↓↓↓
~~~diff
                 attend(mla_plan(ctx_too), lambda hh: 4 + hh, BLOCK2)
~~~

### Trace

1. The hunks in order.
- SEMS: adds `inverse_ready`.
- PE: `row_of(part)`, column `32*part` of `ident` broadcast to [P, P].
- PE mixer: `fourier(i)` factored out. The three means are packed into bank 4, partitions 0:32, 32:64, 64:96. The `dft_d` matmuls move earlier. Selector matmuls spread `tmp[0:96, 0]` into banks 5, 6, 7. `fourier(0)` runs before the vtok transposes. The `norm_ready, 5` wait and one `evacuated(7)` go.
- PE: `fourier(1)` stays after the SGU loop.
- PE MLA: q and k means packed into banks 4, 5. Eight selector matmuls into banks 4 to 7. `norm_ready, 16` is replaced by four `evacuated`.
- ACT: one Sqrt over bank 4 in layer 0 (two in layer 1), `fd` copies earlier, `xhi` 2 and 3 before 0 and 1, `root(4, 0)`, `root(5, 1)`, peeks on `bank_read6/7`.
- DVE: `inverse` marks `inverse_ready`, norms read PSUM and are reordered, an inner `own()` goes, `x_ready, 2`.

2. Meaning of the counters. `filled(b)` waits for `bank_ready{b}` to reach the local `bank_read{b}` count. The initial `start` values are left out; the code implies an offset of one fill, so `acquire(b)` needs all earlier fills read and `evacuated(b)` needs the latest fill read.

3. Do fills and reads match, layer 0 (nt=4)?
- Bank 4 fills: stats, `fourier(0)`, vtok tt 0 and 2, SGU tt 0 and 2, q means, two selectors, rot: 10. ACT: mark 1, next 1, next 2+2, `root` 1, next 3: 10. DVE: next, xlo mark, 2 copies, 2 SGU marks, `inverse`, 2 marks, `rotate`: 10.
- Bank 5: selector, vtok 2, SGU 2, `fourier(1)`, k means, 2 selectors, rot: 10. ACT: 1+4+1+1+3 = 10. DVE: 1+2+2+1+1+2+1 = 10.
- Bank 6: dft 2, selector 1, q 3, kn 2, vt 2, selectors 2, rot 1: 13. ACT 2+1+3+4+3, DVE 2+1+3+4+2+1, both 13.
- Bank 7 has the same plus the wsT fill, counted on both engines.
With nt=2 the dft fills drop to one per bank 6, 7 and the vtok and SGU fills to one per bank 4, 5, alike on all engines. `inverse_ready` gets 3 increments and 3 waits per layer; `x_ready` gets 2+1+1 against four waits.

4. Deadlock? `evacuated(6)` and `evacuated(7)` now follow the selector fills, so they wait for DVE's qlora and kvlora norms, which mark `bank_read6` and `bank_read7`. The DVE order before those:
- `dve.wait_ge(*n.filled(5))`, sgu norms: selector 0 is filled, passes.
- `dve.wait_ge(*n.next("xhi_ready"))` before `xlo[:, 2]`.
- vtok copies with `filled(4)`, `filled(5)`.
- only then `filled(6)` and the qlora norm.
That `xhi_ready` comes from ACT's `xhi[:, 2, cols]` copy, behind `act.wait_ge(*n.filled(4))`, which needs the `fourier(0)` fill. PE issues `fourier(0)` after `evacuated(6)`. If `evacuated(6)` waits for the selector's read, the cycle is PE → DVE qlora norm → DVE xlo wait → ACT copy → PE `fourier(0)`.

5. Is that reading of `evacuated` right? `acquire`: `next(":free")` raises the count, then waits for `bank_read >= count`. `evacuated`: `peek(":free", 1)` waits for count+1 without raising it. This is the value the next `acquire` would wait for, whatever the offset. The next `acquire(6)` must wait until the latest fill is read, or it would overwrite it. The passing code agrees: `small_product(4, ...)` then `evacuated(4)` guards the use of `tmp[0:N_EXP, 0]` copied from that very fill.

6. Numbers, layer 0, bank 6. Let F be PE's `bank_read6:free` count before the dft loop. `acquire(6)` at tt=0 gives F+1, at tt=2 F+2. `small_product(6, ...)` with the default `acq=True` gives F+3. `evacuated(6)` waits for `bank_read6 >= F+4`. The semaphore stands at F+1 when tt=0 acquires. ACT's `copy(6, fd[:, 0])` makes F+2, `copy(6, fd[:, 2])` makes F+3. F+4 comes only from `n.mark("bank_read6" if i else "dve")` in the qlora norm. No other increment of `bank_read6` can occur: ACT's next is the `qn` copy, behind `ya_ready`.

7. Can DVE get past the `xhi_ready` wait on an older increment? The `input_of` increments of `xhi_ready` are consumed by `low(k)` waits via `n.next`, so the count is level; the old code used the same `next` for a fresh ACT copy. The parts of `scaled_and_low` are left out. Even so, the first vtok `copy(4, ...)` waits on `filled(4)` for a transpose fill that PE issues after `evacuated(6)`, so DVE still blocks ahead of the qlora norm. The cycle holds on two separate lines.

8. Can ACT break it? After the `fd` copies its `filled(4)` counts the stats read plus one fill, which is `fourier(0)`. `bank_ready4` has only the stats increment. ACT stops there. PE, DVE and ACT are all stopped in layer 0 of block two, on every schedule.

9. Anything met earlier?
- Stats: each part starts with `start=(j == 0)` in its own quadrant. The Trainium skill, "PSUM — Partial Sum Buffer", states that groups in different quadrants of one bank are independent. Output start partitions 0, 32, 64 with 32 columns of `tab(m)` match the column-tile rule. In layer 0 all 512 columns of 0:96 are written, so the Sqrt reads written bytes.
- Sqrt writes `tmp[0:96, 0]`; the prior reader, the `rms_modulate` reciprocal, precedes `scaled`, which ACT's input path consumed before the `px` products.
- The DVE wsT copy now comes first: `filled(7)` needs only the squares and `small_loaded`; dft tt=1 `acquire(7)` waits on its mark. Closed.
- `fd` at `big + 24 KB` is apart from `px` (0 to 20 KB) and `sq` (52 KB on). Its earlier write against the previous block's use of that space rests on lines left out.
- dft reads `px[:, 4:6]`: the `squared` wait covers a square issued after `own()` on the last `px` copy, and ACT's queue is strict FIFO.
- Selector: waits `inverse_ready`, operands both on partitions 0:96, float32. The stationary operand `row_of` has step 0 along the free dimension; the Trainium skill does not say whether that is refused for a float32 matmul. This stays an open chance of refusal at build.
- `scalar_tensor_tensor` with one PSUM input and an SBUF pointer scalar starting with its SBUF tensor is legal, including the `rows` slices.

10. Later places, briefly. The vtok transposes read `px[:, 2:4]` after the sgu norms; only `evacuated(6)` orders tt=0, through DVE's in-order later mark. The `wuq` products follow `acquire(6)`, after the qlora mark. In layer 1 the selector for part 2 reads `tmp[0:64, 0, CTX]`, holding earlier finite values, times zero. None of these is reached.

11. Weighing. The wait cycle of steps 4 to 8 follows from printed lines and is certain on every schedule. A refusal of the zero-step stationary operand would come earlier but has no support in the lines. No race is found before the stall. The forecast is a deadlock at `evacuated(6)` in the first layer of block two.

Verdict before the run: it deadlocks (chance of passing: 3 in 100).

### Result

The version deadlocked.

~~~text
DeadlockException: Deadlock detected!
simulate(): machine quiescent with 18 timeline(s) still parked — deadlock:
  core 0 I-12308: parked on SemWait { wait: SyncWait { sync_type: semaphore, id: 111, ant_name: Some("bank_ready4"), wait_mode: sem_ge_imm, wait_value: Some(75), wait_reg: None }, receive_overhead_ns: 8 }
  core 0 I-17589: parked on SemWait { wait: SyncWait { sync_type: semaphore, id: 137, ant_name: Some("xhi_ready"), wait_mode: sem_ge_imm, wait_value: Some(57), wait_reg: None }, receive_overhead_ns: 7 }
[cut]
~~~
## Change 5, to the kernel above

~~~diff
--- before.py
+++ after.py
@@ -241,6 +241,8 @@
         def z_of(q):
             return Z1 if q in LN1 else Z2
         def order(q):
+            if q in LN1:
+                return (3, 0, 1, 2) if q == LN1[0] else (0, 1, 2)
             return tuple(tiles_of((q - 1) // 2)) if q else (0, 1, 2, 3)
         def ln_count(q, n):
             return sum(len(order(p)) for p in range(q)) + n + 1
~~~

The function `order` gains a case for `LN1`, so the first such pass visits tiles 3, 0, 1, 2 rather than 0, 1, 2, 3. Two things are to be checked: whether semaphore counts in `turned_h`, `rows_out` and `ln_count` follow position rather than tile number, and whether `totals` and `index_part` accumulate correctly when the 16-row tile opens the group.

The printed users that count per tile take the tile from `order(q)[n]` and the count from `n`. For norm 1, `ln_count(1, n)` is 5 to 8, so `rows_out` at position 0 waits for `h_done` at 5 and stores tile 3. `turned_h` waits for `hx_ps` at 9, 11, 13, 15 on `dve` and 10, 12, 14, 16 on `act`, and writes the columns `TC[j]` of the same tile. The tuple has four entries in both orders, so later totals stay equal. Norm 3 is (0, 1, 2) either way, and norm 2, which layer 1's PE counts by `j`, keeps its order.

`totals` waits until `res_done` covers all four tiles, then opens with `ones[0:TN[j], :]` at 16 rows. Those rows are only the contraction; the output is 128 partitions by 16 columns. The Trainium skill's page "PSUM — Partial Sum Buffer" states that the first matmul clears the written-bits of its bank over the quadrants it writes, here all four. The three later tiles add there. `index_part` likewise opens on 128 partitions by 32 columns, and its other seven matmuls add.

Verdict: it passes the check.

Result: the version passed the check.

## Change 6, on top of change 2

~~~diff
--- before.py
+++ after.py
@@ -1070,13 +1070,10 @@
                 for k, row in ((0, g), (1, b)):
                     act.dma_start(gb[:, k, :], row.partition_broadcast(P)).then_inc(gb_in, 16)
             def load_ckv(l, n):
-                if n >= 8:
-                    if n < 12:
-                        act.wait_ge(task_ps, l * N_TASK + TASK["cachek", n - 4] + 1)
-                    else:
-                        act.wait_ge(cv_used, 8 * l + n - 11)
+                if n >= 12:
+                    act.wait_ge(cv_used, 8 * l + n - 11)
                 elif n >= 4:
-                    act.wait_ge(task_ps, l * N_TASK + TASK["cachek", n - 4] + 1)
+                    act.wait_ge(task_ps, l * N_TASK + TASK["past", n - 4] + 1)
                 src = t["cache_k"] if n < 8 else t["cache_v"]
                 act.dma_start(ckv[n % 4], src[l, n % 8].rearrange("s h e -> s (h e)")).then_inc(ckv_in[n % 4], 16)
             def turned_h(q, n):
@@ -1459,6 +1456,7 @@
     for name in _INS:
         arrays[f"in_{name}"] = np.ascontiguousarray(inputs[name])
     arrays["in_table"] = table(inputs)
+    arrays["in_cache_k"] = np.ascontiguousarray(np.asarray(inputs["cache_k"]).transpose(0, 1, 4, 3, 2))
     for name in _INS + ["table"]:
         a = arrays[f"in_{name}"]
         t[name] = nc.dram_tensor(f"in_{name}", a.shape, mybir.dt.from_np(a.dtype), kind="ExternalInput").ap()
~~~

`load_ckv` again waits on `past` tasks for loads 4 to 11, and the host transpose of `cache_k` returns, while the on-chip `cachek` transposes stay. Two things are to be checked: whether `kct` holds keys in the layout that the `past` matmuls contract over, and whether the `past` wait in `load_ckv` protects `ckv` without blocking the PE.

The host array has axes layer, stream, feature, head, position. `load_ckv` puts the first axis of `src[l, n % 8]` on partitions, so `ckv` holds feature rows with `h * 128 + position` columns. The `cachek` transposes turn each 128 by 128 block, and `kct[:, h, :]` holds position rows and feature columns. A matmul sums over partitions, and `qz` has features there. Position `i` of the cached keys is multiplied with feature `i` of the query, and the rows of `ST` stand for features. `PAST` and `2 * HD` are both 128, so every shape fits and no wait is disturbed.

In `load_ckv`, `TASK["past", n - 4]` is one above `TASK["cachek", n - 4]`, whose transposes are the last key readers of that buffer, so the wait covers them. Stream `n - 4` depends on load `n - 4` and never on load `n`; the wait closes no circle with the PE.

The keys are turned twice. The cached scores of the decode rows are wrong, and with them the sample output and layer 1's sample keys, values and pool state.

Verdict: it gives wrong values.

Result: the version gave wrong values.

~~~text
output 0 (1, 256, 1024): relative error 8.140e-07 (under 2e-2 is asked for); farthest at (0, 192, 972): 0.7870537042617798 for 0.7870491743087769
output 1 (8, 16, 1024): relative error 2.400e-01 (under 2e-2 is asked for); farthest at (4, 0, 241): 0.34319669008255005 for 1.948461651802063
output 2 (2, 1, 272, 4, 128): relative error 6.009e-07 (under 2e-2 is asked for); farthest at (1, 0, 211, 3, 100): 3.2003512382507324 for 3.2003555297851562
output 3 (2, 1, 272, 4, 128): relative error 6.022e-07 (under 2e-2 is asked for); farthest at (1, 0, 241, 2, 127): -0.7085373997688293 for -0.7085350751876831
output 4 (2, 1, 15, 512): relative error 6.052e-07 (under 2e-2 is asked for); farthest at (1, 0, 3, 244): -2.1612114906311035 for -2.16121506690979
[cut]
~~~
↑↑↑
Taking the entries above, restate exactly those lines that fall between the line with "the SGU loop." and the line with "3. Do fills and reads match, layer 0 (nt=4)?", keeping both of those lines too.

- PE: `fourier(1)` stays after the SGU loop.
- PE MLA: q and k means packed into banks 4, 5. Eight selector matmuls into banks 4 to 7. `norm_ready, 16` is replaced by four `evacuated`.
- ACT: one Sqrt over bank 4 in layer 0 (two in layer 1), `fd` copies earlier, `xhi` 2 and 3 before 0 and 1, `root(4, 0)`, `root(5, 1)`, peeks on `bank_read6/7`.
- DVE: `inverse` marks `inverse_ready`, norms read PSUM and are reordered, an inner `own()` goes, `x_ready, 2`.

2. Meaning of the counters. `filled(b)` waits for `bank_ready{b}` to reach the local `bank_read{b}` count. The initial `start` values are left out; the code implies an offset of one fill, so `acquire(b)` needs all earlier fills read and `evacuated(b)` needs the latest fill read.

3. Do fills and reads match, layer 0 (nt=4)?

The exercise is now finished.